▶ **TASK PROMPT**: Return exactly those lines of the material below that fall between the line holding "and PSUM tile" and the line holding "its Winograd partial.", inclusive.

Start of Block

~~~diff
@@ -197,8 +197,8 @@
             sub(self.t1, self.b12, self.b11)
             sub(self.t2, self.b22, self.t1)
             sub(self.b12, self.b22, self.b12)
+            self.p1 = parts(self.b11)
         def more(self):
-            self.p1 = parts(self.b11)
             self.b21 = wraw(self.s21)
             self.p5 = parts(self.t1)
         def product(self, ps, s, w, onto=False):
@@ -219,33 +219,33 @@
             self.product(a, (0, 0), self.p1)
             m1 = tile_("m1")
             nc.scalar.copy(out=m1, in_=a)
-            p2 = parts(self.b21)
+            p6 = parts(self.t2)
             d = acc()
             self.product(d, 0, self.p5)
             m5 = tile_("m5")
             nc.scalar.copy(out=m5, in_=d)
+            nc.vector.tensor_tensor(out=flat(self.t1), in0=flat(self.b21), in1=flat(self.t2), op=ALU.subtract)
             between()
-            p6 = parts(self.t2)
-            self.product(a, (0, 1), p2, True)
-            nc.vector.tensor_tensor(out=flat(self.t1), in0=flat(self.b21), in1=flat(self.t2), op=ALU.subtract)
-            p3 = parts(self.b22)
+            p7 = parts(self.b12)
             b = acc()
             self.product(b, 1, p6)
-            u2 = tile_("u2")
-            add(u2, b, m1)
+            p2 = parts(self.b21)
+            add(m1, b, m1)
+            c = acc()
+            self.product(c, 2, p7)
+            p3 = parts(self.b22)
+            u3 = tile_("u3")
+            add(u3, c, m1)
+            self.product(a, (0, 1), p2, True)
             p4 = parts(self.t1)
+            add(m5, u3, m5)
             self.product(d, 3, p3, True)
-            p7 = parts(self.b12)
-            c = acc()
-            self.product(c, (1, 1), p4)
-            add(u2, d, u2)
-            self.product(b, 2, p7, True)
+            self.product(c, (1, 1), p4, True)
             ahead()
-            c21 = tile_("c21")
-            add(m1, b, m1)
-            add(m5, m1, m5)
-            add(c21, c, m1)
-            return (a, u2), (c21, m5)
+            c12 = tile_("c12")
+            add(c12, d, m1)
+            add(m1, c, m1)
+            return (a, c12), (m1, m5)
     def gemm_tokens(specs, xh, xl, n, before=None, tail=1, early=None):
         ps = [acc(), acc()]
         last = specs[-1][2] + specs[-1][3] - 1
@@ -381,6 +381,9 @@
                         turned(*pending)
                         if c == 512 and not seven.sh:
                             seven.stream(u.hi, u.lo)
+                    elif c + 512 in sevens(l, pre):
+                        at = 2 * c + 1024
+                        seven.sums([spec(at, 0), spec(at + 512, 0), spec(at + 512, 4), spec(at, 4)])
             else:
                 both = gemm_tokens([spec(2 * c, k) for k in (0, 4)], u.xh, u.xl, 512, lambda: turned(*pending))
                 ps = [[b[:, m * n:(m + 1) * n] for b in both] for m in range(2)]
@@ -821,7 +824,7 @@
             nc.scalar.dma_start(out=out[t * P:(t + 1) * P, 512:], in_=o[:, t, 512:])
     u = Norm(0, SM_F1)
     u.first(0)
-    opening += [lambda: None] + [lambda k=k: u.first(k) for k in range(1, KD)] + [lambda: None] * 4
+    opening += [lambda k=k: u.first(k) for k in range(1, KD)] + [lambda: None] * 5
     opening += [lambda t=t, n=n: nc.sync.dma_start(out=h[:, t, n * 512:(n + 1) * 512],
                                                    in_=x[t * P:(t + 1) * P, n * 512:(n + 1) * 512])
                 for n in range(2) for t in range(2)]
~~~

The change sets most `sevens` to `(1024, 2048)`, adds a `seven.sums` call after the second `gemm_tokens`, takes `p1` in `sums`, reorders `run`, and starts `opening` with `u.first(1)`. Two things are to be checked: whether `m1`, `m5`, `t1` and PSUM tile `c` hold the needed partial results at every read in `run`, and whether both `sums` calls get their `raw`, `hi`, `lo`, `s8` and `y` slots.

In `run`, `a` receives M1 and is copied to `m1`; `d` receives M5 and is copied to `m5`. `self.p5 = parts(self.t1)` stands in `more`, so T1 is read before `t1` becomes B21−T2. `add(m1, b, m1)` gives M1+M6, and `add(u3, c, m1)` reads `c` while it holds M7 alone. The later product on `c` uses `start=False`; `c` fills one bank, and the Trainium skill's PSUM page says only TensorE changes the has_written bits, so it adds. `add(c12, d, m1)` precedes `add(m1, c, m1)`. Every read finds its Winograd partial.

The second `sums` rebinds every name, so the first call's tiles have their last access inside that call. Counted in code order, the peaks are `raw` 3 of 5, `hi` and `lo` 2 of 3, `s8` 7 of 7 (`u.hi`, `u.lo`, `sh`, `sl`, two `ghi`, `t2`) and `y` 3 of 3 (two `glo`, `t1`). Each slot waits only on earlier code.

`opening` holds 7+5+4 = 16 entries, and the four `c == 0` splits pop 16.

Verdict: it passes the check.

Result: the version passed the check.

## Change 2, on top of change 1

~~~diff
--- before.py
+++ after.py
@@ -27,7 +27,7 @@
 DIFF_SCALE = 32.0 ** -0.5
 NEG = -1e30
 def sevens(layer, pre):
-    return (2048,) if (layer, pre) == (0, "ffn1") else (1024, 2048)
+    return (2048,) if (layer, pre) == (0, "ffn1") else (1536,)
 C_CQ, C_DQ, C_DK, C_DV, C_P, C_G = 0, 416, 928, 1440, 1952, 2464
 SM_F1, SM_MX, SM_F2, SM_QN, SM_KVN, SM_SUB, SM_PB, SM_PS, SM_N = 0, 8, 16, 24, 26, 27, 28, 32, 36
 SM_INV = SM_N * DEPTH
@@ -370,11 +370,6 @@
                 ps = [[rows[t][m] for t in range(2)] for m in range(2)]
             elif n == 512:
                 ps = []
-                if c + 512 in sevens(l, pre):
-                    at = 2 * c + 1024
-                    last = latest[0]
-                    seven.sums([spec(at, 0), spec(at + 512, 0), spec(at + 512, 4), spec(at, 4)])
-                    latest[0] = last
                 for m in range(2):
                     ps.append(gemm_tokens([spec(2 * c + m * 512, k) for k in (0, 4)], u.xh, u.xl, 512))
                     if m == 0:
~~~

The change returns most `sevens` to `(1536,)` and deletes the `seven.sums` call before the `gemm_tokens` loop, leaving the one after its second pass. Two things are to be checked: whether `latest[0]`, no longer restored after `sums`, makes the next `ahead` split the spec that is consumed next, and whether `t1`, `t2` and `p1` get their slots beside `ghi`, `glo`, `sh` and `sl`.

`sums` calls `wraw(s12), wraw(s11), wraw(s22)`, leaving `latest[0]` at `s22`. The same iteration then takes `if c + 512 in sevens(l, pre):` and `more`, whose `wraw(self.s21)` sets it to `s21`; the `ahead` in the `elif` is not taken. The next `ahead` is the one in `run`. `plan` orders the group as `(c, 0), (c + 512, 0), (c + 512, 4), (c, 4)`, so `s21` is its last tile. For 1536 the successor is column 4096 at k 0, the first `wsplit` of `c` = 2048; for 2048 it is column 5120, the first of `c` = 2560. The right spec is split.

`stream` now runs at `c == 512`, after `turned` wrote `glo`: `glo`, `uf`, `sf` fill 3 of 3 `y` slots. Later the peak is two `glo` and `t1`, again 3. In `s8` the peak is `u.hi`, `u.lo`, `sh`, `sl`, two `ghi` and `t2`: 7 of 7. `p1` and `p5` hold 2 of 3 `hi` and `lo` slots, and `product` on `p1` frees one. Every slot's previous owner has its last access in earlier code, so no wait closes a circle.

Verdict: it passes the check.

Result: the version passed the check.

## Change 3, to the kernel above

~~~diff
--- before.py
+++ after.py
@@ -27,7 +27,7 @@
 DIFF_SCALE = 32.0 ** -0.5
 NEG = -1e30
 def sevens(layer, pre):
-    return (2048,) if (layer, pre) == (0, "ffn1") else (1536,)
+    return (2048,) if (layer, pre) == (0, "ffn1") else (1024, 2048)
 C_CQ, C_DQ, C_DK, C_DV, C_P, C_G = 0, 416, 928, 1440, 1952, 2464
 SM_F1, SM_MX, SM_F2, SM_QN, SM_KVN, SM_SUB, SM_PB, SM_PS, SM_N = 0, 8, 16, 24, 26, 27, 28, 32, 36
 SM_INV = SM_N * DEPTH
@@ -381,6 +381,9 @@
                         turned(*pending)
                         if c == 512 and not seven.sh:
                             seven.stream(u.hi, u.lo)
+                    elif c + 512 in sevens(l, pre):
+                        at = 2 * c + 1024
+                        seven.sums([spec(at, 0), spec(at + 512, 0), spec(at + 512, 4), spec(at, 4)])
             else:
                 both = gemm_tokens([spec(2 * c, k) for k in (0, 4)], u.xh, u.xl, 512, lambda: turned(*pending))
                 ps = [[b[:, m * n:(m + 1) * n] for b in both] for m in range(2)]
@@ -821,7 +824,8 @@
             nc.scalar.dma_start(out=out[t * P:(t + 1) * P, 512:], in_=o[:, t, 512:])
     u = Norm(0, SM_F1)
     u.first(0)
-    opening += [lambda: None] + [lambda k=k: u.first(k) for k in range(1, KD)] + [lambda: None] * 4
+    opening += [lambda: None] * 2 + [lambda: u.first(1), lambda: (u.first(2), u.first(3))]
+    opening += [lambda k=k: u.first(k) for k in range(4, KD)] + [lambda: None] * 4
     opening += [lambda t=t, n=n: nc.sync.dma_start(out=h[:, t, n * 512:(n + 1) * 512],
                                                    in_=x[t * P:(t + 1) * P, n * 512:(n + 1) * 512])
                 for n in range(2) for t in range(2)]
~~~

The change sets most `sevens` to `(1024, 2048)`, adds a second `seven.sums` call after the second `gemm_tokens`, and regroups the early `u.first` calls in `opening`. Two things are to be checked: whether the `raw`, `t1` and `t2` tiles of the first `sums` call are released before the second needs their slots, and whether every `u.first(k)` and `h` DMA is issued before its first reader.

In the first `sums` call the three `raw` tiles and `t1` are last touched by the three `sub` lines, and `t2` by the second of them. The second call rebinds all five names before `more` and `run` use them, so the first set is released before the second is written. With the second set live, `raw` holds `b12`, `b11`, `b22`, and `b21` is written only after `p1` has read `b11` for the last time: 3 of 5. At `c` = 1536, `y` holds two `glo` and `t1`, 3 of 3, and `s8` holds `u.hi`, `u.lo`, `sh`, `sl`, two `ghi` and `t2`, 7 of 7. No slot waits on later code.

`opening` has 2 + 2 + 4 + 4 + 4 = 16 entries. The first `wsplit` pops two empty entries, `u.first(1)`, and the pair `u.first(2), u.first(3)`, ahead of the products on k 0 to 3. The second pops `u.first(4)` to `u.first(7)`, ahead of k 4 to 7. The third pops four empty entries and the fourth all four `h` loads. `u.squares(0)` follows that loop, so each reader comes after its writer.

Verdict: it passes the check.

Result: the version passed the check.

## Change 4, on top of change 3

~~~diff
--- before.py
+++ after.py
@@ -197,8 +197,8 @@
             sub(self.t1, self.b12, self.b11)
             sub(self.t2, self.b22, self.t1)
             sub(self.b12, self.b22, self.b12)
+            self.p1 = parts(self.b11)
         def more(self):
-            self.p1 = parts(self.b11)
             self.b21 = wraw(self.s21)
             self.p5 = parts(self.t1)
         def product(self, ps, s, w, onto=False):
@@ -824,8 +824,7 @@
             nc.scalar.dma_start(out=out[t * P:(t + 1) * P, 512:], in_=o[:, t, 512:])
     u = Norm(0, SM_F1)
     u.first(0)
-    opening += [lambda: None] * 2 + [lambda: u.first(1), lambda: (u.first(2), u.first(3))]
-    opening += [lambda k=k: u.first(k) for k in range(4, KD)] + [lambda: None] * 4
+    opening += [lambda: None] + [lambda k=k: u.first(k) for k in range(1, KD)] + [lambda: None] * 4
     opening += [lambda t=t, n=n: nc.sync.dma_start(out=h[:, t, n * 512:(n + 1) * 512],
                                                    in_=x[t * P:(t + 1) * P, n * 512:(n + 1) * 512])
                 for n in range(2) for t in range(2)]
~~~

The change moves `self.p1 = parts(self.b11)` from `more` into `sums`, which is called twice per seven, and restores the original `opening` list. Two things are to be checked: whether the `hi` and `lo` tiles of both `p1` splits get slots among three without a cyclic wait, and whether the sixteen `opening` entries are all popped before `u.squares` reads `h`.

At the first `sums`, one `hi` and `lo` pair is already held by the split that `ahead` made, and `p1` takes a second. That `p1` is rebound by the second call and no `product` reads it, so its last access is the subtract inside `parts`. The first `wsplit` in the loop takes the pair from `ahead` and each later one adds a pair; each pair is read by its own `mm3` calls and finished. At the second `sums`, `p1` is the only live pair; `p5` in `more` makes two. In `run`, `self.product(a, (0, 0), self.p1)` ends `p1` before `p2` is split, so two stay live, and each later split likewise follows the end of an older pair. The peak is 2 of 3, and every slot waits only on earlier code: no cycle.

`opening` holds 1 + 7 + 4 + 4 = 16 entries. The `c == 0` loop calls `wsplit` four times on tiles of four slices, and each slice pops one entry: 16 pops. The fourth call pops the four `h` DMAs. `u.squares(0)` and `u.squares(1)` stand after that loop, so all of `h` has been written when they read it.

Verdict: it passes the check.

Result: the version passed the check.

End of Block

▶ **RESPONSE BELOW**:
The change sets most `sevens` to `(1024, 2048)`, adds a `seven.sums` call after the second `gemm_tokens`, takes `p1` in `sums`, reorders `run`, and starts `opening` with `u.first(1)`. Two things are to be checked: whether `m1`, `m5`, `t1` and PSUM tile `c` hold the needed partial results at every read in `run`, and whether both `sums` calls get their `raw`, `hi`, `lo`, `s8` and `y` slots.

In `run`, `a` receives M1 and is copied to `m1`; `d` receives M5 and is copied to `m5`. `self.p5 = parts(self.t1)` stands in `more`, so T1 is read before `t1` becomes B21−T2. `add(m1, b, m1)` gives M1+M6, and `add(u3, c, m1)` reads `c` while it holds M7 alone. The later product on `c` uses `start=False`; `c` fills one bank, and the Trainium skill's PSUM page says only TensorE changes the has_written bits, so it adds. `add(c12, d, m1)` precedes `add(m1, c, m1)`. Every read finds its Winograd partial.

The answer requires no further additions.